Directions for this task »
Select every line below containing the word "order".
(Beginning of Available data)
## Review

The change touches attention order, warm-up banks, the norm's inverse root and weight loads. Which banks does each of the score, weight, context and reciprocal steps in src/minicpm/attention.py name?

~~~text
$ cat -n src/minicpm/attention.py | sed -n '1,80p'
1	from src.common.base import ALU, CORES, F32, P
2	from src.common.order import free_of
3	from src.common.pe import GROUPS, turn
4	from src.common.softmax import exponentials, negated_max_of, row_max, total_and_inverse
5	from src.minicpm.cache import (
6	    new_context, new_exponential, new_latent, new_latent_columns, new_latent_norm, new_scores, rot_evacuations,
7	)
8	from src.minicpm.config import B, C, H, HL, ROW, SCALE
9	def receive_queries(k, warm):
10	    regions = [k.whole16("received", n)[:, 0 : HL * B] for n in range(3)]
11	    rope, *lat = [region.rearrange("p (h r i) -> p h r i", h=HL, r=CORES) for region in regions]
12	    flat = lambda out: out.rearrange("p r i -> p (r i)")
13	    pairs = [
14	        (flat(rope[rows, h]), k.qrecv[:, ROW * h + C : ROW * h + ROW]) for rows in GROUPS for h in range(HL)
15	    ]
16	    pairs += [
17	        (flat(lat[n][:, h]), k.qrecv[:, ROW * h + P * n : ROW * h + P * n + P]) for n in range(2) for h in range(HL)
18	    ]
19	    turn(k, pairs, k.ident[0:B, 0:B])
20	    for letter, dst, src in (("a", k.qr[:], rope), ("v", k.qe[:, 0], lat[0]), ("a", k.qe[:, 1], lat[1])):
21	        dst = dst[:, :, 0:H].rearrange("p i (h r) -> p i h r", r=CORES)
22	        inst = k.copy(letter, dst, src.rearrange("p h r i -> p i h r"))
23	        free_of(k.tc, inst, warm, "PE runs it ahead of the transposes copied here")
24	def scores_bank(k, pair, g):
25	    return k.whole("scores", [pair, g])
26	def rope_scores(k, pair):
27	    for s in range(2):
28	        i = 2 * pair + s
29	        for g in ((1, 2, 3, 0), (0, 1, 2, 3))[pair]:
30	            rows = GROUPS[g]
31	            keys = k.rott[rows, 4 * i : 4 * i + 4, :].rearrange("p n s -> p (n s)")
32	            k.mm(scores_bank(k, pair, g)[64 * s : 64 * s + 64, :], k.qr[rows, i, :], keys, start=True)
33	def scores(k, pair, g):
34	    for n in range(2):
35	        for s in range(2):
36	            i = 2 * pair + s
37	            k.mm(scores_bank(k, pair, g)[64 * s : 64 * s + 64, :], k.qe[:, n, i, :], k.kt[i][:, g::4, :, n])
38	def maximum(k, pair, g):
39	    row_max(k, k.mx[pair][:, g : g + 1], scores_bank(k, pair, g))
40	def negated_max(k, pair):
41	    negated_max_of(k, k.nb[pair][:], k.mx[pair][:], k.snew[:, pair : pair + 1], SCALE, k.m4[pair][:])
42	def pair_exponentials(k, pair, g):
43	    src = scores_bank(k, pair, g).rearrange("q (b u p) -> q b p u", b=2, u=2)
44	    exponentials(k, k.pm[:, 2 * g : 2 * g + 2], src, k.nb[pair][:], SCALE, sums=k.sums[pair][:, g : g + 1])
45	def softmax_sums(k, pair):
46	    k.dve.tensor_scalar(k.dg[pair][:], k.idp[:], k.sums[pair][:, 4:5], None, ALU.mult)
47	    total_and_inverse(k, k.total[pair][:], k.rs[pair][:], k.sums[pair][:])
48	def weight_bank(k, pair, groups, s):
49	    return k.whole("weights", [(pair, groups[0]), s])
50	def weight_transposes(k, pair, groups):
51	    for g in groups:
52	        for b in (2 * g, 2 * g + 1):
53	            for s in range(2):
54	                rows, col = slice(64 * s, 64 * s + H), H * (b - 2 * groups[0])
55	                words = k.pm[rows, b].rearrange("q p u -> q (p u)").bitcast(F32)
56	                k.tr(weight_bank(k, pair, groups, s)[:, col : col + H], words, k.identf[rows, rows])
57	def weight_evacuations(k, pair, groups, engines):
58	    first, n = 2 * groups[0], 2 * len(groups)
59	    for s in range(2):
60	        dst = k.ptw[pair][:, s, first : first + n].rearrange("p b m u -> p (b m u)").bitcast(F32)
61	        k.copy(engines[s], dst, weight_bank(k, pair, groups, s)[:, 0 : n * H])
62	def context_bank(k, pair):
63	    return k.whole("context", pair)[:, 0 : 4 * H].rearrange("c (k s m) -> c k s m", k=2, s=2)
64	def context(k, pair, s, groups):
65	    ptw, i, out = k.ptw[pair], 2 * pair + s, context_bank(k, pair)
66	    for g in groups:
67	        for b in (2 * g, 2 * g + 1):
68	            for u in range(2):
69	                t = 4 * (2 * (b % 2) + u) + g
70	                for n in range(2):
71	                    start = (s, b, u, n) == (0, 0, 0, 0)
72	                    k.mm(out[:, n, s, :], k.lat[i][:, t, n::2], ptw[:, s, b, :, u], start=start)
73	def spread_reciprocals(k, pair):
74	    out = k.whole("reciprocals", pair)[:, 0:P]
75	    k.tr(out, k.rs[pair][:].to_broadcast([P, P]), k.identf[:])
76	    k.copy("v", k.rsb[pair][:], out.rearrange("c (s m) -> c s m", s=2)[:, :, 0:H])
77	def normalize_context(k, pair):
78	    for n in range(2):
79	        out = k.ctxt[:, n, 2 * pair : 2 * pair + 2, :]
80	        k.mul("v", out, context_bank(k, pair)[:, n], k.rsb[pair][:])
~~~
(End of Available data)
Task answer »
The change touches attention order, warm-up banks, the norm's inverse root and weight loads. Which banks does each of the score, weight, context and reciprocal steps in src/minicpm/attention.py name?
2	from src.common.order import free_of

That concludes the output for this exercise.